## WHAT NEEDS TO BE DONE
Reproduce, please, only the lines from the first line below to the line containing "split by partition.", inclusive.

## PROVIDED ENTRIES
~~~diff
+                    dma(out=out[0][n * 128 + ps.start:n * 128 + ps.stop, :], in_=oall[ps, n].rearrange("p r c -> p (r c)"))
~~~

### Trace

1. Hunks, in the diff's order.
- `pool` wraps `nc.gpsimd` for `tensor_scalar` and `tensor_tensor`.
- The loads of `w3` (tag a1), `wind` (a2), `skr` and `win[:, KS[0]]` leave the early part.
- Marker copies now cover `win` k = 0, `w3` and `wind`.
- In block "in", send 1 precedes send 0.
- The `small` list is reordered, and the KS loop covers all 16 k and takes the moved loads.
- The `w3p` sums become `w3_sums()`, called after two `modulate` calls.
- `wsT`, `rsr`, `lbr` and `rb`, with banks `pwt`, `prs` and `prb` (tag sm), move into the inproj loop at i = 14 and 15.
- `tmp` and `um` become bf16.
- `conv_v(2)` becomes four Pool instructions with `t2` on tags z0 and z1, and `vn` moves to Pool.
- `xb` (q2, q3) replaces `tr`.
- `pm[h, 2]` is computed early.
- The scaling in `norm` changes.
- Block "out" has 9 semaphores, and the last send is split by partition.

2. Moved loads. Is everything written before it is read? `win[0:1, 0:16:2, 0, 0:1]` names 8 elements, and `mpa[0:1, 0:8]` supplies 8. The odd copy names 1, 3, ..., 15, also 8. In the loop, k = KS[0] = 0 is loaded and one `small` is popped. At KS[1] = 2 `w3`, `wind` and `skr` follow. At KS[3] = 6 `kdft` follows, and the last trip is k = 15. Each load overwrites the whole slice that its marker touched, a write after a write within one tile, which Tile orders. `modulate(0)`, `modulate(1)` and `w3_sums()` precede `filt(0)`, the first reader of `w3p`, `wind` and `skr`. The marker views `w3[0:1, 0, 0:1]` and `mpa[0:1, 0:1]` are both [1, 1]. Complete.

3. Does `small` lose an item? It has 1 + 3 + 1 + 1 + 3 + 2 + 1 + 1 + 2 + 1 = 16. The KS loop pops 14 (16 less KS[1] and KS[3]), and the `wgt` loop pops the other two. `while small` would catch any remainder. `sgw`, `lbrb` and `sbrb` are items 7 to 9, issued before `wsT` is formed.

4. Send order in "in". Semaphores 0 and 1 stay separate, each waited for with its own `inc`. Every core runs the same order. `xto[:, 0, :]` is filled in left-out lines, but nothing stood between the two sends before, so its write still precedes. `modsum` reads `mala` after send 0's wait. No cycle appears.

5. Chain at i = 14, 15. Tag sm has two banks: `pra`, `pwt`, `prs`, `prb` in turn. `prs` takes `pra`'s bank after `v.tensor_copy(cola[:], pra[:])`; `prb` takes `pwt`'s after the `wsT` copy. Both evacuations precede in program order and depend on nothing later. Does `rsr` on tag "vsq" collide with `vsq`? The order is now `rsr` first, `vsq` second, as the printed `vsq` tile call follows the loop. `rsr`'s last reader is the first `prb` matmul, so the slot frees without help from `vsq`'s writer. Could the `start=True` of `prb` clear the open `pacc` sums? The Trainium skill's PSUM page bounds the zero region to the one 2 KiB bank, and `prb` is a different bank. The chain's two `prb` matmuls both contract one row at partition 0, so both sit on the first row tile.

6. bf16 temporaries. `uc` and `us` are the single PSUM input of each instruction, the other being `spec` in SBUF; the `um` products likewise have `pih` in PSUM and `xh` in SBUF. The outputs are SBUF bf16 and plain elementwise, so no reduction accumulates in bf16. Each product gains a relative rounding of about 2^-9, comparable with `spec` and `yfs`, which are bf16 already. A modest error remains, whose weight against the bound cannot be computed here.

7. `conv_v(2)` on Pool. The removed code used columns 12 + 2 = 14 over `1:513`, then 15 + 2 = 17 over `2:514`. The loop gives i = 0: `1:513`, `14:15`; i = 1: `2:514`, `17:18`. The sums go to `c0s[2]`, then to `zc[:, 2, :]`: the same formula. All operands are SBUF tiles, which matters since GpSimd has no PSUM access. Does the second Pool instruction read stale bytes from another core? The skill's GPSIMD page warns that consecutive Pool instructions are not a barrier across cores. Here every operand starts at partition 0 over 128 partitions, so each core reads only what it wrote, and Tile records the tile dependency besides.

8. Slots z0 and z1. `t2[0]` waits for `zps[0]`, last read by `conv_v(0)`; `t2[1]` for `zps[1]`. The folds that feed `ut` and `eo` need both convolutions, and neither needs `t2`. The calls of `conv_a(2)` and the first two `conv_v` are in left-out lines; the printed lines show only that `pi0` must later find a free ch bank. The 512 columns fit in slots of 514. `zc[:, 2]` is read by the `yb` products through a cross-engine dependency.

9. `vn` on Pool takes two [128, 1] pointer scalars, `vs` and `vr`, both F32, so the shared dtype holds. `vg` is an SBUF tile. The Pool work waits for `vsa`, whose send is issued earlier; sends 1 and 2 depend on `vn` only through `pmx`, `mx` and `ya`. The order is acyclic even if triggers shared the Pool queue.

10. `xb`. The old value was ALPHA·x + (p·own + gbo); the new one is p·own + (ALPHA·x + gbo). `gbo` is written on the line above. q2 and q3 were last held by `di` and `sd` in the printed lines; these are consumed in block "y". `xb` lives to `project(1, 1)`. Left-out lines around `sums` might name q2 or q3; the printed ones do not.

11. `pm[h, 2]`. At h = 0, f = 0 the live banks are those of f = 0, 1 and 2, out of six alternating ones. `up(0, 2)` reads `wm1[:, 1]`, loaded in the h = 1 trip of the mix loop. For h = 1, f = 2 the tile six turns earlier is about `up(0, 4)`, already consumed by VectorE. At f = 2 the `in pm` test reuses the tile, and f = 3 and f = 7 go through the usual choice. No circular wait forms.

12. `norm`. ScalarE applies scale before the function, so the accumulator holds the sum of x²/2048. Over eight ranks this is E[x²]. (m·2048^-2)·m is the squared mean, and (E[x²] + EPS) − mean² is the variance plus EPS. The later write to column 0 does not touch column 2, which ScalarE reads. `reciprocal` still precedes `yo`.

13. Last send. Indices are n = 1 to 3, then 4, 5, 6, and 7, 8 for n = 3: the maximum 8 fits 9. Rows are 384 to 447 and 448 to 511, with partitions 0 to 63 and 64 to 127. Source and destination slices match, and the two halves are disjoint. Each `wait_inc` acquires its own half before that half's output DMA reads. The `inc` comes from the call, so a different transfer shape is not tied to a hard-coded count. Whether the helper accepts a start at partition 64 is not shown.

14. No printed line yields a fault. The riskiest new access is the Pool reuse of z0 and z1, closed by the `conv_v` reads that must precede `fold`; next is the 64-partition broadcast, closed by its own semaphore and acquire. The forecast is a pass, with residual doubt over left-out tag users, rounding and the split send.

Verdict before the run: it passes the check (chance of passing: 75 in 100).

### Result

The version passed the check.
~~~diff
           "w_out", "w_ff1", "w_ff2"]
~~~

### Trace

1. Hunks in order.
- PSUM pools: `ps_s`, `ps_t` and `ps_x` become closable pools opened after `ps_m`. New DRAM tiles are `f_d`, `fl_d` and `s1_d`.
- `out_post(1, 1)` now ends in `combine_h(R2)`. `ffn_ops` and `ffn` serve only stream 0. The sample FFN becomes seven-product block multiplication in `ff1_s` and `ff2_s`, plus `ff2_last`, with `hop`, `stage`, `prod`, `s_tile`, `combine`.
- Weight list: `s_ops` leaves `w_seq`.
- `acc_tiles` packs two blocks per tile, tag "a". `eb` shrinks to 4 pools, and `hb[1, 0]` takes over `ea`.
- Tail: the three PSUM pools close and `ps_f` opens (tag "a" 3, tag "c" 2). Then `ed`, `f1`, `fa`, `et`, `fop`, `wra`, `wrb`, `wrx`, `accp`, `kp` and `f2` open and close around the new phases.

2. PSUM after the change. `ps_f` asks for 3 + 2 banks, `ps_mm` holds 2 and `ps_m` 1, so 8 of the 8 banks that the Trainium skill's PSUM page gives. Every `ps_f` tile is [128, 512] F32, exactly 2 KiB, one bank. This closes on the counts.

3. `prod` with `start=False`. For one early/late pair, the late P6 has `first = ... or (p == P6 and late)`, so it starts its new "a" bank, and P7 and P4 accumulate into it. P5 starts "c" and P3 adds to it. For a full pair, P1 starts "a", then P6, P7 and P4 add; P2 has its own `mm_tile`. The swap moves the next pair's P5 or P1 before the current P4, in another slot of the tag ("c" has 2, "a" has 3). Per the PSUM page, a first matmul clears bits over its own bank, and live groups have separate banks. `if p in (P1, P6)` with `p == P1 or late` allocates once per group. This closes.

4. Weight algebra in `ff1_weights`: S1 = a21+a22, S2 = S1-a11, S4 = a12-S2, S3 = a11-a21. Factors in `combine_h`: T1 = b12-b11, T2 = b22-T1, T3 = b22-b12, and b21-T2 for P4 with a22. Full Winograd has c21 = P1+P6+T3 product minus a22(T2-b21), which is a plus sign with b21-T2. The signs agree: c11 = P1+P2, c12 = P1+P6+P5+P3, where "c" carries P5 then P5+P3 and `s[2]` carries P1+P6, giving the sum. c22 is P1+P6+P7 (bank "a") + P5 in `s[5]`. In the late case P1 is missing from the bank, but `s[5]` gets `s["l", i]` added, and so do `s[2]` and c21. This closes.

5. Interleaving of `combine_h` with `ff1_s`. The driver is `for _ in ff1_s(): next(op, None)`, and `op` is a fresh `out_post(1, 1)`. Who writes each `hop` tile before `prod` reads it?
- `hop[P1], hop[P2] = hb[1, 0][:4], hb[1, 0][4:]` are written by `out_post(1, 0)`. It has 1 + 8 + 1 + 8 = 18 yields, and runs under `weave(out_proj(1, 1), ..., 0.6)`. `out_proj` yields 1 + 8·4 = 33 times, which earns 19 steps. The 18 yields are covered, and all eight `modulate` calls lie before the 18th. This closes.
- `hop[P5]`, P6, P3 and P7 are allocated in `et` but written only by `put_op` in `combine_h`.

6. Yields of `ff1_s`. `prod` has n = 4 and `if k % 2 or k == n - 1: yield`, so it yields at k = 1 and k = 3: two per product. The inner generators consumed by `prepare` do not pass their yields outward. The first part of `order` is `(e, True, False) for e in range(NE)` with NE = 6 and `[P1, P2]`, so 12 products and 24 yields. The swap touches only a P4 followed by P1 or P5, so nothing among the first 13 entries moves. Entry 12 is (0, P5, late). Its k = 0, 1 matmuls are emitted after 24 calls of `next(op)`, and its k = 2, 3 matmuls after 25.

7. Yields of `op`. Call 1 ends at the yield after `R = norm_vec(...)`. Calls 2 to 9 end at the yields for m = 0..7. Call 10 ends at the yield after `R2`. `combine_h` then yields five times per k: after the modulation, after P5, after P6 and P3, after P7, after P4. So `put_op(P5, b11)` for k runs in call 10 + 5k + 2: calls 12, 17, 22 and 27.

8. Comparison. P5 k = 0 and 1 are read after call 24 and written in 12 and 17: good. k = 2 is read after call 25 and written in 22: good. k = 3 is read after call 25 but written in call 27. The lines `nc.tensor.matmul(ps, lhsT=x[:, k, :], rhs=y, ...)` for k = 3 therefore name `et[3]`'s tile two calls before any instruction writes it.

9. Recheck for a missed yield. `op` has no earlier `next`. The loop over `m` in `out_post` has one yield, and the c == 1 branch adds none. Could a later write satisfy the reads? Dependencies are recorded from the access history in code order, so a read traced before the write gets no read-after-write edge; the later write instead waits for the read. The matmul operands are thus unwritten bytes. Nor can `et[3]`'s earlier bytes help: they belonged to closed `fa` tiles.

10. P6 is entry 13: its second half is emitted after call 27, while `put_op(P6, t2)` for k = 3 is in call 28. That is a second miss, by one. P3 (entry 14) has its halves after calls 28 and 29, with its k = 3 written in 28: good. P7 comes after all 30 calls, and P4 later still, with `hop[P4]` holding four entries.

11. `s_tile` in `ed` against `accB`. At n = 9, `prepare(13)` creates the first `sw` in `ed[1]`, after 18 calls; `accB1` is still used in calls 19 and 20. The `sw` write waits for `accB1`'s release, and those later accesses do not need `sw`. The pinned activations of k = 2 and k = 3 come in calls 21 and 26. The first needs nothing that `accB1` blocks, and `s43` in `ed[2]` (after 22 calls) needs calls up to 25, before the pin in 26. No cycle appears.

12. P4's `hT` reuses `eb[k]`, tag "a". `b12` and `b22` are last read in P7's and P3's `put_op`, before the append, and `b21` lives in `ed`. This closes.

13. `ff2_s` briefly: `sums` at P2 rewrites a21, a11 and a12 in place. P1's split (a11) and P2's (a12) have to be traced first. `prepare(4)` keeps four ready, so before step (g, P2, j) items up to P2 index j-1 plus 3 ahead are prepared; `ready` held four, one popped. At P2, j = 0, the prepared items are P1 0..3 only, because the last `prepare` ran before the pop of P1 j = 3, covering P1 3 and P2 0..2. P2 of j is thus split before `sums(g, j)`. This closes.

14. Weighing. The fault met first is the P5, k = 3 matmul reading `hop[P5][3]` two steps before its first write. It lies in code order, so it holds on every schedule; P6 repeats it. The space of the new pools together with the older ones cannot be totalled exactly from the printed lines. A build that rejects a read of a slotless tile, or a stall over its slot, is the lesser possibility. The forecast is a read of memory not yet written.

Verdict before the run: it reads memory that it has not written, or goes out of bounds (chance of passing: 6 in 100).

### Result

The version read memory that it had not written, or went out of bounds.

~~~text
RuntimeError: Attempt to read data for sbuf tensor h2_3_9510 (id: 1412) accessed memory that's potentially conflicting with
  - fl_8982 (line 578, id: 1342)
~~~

## EXERCISE RESPONSE
~~~diff
+                    dma(out=out[0][n * 128 + ps.start:n * 128 + ps.stop, :], in_=oall[ps, n].rearrange("p r c -> p (r c)"))
~~~

### Trace

1. Hunks, in the diff's order.
- `pool` wraps `nc.gpsimd` for `tensor_scalar` and `tensor_tensor`.
- The loads of `w3` (tag a1), `wind` (a2), `skr` and `win[:, KS[0]]` leave the early part.
- Marker copies now cover `win` k = 0, `w3` and `wind`.
- In block "in", send 1 precedes send 0.
- The `small` list is reordered, and the KS loop covers all 16 k and takes the moved loads.
- The `w3p` sums become `w3_sums()`, called after two `modulate` calls.
- `wsT`, `rsr`, `lbr` and `rb`, with banks `pwt`, `prs` and `prb` (tag sm), move into the inproj loop at i = 14 and 15.
- `tmp` and `um` become bf16.
- `conv_v(2)` becomes four Pool instructions with `t2` on tags z0 and z1, and `vn` moves to Pool.
- `xb` (q2, q3) replaces `tr`.
- `pm[h, 2]` is computed early.
- The scaling in `norm` changes.
- Block "out" has 9 semaphores, and the last send is split by partition.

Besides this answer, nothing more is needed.